EXERCISE DETAILS = Once the lines below holding the string "operands" are counted, give that number alone.

DATA FOR ANALYSIS =
>>>

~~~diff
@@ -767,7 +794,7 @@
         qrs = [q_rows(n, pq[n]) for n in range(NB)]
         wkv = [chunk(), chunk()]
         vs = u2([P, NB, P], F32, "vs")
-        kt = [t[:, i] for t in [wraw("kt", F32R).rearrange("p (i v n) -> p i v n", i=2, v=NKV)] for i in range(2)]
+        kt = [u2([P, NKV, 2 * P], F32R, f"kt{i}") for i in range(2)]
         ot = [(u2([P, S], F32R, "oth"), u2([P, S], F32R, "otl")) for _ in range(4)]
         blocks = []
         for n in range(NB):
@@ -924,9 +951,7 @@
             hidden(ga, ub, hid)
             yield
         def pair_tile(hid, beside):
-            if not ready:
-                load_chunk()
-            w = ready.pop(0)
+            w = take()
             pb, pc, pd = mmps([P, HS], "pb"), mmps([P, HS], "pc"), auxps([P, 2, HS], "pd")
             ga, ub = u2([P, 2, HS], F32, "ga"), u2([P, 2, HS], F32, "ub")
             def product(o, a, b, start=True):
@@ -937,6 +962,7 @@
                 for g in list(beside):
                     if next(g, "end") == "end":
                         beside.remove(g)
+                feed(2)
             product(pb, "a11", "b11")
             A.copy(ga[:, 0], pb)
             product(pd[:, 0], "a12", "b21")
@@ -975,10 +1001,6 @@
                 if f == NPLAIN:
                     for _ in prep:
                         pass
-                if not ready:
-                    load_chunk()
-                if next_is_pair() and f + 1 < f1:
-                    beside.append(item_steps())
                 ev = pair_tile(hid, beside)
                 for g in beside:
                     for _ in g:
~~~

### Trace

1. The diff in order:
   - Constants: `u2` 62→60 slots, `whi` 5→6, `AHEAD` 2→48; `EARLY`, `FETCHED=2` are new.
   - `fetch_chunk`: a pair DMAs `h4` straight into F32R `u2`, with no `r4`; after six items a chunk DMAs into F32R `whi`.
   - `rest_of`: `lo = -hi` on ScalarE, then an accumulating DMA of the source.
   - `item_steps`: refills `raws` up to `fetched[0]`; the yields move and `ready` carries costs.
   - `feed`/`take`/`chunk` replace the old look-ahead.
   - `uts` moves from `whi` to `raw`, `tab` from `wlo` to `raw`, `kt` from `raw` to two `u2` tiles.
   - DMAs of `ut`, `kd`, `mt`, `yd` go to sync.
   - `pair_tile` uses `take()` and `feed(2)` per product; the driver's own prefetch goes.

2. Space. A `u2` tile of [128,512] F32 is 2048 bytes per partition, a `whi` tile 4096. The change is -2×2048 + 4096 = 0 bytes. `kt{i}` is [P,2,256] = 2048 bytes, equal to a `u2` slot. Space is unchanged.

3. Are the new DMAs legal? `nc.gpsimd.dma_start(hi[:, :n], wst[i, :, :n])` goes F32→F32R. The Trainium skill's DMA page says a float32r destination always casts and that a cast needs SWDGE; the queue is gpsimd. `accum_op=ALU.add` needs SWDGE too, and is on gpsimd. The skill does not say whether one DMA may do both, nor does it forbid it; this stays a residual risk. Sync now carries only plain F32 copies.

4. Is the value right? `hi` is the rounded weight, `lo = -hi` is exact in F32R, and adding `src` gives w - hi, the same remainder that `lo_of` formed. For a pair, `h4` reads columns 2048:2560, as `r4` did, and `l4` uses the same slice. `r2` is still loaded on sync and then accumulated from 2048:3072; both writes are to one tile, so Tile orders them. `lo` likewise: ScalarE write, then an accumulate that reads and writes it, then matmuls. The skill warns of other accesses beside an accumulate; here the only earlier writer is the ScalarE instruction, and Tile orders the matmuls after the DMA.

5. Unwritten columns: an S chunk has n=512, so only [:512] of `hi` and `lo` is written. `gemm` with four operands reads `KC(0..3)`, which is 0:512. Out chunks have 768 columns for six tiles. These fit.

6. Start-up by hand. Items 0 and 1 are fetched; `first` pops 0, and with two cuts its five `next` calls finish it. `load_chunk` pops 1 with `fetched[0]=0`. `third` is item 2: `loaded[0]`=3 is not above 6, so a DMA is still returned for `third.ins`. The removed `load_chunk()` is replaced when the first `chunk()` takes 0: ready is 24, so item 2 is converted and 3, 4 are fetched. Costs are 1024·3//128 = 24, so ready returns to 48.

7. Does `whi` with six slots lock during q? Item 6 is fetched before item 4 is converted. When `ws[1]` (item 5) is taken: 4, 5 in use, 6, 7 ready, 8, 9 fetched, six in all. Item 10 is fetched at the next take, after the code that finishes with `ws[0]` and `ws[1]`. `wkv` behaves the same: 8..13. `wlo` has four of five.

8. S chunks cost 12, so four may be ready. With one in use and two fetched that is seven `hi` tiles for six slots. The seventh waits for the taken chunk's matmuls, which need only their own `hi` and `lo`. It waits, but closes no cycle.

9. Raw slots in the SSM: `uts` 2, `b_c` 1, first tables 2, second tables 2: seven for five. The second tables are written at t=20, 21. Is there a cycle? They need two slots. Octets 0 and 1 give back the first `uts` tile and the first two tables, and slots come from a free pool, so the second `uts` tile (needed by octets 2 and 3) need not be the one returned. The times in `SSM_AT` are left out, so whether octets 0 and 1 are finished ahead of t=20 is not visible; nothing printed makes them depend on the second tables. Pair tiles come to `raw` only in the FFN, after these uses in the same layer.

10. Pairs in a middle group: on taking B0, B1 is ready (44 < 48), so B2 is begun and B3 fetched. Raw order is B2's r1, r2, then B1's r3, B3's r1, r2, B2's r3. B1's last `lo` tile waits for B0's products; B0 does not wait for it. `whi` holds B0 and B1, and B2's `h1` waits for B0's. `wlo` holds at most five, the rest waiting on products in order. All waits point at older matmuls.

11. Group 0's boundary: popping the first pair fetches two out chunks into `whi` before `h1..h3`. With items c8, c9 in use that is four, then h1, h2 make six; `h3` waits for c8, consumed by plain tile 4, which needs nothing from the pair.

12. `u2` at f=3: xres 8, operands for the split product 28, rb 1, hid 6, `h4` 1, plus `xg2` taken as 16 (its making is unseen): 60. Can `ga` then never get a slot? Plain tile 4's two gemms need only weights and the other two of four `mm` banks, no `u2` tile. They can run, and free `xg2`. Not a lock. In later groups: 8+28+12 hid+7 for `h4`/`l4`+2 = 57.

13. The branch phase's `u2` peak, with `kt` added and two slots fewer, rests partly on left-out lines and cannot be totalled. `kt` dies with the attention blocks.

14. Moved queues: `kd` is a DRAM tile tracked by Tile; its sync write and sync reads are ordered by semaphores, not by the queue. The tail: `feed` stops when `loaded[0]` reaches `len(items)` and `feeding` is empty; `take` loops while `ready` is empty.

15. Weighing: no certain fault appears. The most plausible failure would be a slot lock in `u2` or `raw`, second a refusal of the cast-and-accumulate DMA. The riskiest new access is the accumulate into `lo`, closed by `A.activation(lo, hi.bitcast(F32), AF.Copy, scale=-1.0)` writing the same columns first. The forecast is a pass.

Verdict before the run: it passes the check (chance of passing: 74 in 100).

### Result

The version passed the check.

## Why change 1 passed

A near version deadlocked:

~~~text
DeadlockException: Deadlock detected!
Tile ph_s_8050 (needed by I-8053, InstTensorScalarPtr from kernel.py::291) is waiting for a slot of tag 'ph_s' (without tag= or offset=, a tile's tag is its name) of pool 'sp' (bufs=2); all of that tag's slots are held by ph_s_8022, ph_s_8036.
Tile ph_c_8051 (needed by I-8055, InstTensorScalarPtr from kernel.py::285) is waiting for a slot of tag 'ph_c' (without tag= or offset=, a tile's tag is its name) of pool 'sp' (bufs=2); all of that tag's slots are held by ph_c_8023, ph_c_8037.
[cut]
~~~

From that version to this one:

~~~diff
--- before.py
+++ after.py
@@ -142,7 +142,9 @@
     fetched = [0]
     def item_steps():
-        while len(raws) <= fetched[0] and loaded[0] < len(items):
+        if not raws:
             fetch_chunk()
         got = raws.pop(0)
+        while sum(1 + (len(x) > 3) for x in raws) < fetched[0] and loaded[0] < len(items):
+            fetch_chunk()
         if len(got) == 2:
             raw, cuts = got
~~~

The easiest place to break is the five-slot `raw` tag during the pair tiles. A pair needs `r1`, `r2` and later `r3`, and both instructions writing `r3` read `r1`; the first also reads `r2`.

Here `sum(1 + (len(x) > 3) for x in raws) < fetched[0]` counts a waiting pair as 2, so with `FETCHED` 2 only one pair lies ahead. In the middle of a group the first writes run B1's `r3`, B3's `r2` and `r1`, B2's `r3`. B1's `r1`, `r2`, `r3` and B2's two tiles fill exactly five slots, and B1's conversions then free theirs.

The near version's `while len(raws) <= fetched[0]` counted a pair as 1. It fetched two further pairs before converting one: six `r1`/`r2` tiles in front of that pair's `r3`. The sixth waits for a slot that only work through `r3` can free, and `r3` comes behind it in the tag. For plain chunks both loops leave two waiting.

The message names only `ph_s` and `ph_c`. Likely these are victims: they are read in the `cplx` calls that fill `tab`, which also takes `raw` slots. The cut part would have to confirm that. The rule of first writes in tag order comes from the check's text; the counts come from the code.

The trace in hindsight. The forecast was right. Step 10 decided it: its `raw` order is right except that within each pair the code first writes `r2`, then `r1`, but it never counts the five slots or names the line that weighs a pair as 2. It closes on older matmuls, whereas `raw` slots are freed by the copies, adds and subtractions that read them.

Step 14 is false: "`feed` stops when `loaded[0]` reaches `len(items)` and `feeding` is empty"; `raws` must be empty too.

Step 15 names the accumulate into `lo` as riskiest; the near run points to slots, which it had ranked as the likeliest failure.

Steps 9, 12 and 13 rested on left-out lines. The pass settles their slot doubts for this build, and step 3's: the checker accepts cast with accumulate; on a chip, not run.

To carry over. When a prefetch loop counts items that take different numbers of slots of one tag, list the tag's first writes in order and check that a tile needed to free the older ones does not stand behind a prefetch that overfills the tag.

<<<

TASK RESULT = 2